[Saved data entries]
################

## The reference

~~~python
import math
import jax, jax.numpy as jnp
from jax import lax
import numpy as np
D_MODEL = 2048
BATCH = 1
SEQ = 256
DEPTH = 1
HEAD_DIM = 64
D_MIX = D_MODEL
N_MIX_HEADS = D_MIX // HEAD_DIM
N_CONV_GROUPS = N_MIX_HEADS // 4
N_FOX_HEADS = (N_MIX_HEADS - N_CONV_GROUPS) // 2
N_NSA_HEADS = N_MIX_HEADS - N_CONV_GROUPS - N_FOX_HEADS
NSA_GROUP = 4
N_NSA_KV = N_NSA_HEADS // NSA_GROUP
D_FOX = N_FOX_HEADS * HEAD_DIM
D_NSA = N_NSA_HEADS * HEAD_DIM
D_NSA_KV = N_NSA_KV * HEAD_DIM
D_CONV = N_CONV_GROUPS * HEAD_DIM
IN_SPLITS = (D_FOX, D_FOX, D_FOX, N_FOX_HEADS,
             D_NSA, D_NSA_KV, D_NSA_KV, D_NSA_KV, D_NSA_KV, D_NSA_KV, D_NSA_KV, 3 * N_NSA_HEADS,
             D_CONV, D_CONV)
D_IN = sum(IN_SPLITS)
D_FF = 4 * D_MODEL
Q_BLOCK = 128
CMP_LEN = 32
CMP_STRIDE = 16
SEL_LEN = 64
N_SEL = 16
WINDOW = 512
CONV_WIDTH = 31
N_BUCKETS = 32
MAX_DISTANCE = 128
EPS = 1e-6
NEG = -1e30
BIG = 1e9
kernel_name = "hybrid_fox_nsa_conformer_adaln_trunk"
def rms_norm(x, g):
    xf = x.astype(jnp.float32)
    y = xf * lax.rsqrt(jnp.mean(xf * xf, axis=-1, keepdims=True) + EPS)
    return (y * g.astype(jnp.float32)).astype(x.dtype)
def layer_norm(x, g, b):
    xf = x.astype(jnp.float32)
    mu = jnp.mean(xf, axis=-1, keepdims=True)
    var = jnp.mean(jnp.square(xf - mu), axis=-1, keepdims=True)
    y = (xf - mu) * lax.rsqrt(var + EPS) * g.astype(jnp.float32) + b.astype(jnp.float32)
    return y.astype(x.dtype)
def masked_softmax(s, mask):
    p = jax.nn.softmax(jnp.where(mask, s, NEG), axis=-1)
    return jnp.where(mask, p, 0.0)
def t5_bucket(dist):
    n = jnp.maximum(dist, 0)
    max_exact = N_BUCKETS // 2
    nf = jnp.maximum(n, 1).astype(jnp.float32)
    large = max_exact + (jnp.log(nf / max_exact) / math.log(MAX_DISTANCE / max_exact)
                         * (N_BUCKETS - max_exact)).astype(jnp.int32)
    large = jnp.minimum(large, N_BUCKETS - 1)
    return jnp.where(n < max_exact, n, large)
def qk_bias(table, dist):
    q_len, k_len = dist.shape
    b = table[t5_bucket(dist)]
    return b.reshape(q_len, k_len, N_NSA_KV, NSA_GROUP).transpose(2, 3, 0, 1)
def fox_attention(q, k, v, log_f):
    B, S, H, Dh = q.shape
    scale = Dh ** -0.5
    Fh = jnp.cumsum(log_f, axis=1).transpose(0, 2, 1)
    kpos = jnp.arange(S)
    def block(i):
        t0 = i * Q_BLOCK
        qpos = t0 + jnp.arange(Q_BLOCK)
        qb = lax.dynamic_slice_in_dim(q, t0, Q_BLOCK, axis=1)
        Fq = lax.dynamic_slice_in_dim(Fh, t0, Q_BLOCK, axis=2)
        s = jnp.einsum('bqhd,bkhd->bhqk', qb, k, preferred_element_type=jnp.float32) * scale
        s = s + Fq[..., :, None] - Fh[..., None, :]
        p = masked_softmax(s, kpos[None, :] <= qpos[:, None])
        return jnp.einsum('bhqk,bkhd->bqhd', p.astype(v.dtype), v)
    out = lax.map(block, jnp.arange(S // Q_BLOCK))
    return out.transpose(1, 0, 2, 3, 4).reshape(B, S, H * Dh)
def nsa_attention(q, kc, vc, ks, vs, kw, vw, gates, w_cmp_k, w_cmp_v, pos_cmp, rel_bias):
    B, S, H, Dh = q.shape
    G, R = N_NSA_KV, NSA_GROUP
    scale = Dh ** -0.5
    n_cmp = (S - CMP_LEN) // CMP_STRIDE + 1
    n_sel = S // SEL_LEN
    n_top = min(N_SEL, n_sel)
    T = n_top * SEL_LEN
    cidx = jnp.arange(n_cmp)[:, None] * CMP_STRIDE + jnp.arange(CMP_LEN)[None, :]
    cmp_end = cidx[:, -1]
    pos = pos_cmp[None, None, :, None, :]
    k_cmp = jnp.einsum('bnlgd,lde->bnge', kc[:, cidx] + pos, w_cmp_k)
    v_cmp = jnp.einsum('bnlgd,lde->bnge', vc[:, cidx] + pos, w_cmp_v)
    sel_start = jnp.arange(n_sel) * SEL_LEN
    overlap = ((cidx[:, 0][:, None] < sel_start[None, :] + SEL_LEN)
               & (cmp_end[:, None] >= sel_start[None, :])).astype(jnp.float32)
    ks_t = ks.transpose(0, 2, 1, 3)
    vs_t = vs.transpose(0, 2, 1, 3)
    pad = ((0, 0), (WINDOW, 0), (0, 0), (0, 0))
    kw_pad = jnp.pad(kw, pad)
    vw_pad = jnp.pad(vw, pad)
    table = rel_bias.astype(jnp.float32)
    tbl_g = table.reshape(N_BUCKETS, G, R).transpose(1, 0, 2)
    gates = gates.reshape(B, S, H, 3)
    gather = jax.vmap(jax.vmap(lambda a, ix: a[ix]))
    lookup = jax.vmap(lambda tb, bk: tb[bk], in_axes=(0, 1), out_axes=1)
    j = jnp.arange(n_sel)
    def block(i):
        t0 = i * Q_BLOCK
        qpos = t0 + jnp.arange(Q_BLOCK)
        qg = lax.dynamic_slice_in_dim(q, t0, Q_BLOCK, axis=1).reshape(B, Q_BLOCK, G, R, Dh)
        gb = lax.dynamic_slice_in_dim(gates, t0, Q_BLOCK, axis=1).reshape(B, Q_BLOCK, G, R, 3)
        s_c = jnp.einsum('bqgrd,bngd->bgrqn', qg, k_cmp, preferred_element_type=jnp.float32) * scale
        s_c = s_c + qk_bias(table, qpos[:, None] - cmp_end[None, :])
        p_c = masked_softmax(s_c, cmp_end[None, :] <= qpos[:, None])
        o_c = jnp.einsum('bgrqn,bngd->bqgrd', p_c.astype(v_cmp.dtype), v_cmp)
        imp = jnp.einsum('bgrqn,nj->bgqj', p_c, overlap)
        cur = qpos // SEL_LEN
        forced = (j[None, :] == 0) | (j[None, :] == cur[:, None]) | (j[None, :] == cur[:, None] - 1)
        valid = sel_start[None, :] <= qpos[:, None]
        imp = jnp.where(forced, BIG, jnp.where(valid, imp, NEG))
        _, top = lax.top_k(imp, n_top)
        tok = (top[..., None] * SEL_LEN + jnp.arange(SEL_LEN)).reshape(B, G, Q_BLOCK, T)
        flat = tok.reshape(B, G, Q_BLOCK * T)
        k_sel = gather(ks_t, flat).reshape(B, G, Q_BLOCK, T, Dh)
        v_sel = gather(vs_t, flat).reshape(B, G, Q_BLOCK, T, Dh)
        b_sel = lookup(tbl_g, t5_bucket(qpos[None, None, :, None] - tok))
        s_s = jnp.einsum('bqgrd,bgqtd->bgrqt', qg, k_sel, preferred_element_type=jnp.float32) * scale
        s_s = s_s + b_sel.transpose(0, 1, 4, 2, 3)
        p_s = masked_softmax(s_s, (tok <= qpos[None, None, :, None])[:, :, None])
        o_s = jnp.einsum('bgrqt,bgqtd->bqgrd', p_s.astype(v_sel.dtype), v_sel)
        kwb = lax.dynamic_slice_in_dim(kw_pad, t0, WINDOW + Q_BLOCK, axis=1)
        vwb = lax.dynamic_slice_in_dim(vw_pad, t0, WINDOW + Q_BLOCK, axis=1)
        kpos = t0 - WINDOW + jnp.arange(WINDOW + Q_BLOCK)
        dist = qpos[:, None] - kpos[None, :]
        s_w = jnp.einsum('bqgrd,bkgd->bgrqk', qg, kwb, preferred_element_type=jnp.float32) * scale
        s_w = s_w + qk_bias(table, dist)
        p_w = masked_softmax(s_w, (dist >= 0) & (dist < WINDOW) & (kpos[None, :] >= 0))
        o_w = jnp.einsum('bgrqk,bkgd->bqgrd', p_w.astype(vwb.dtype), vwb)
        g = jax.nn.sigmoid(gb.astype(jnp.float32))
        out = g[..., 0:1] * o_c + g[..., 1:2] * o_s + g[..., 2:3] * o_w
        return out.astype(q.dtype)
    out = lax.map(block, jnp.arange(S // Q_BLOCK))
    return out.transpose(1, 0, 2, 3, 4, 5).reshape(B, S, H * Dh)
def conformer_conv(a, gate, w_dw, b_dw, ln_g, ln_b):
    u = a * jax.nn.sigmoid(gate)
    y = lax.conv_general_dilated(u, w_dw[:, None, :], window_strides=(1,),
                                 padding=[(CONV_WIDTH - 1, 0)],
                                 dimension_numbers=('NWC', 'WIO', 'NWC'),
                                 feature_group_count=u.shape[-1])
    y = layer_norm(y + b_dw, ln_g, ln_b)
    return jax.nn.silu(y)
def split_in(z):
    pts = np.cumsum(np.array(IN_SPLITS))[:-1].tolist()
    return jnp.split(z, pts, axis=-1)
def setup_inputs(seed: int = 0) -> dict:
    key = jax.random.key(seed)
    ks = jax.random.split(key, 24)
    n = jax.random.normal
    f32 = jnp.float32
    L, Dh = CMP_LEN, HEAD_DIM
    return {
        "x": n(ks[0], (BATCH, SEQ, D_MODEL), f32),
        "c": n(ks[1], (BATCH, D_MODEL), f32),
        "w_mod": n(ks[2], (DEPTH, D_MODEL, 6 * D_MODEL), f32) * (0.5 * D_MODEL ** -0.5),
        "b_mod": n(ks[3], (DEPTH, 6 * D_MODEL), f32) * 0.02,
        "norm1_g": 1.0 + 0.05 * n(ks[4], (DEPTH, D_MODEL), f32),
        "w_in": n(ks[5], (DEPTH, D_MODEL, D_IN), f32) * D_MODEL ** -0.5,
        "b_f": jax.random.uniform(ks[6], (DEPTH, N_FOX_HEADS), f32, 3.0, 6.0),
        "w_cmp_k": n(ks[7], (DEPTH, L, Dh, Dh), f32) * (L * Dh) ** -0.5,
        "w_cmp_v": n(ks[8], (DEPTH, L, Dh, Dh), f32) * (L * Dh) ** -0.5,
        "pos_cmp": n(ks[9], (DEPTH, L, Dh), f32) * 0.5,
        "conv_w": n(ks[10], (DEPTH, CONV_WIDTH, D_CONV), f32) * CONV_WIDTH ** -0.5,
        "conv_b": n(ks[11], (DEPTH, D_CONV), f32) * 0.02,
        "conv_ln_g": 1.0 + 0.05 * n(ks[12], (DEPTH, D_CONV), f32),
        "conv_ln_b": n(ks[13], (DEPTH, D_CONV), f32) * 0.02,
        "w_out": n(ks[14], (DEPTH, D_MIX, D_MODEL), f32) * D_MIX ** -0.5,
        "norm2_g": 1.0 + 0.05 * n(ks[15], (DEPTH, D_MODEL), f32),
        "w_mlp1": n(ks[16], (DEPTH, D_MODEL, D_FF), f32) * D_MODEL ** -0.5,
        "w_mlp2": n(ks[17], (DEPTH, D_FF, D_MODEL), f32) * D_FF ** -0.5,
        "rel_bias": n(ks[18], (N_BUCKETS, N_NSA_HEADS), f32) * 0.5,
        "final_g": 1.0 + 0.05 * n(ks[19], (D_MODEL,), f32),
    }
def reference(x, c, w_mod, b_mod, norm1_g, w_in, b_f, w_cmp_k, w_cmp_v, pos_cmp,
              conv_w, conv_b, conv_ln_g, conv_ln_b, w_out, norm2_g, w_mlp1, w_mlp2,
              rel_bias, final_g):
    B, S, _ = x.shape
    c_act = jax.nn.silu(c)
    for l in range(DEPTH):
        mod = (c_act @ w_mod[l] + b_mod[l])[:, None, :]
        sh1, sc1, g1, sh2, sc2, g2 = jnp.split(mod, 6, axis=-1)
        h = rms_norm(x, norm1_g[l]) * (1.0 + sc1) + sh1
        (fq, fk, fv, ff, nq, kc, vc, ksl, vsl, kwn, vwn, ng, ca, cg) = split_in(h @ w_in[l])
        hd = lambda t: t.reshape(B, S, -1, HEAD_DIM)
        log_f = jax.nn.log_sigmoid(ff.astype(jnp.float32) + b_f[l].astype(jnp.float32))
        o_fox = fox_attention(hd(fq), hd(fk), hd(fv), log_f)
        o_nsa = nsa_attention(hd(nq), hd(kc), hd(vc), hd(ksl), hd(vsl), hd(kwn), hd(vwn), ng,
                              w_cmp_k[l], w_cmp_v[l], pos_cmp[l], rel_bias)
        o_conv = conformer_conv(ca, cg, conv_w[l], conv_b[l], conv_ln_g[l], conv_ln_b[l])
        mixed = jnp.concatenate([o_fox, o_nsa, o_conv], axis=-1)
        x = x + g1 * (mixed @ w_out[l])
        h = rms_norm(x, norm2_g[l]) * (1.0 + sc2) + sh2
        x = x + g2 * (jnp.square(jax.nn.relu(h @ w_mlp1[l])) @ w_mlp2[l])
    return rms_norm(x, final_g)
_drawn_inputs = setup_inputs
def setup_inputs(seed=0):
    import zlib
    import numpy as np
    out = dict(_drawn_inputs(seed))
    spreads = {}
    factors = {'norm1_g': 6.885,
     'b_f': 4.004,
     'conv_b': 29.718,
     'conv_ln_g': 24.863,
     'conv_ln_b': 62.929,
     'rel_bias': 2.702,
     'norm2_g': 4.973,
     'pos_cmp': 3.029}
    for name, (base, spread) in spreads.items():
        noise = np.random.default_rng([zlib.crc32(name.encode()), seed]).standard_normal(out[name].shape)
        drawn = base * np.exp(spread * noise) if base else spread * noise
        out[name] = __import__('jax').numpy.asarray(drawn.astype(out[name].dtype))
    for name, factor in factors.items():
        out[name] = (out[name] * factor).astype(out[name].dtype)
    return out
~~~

################

__What you need to do__. Reproduce verbatim the lines above, from the line with "import jax, jax.numpy as jnp" through the line with "N_NSA_HEADS = N_MIX_HEADS".

__Solution to this task__.
import jax, jax.numpy as jnp
from jax import lax
import numpy as np
D_MODEL = 2048
BATCH = 1
SEQ = 256
DEPTH = 1
HEAD_DIM = 64
D_MIX = D_MODEL
N_MIX_HEADS = D_MIX // HEAD_DIM
N_CONV_GROUPS = N_MIX_HEADS // 4
N_FOX_HEADS = (N_MIX_HEADS - N_CONV_GROUPS) // 2
N_NSA_HEADS = N_MIX_HEADS - N_CONV_GROUPS - N_FOX_HEADS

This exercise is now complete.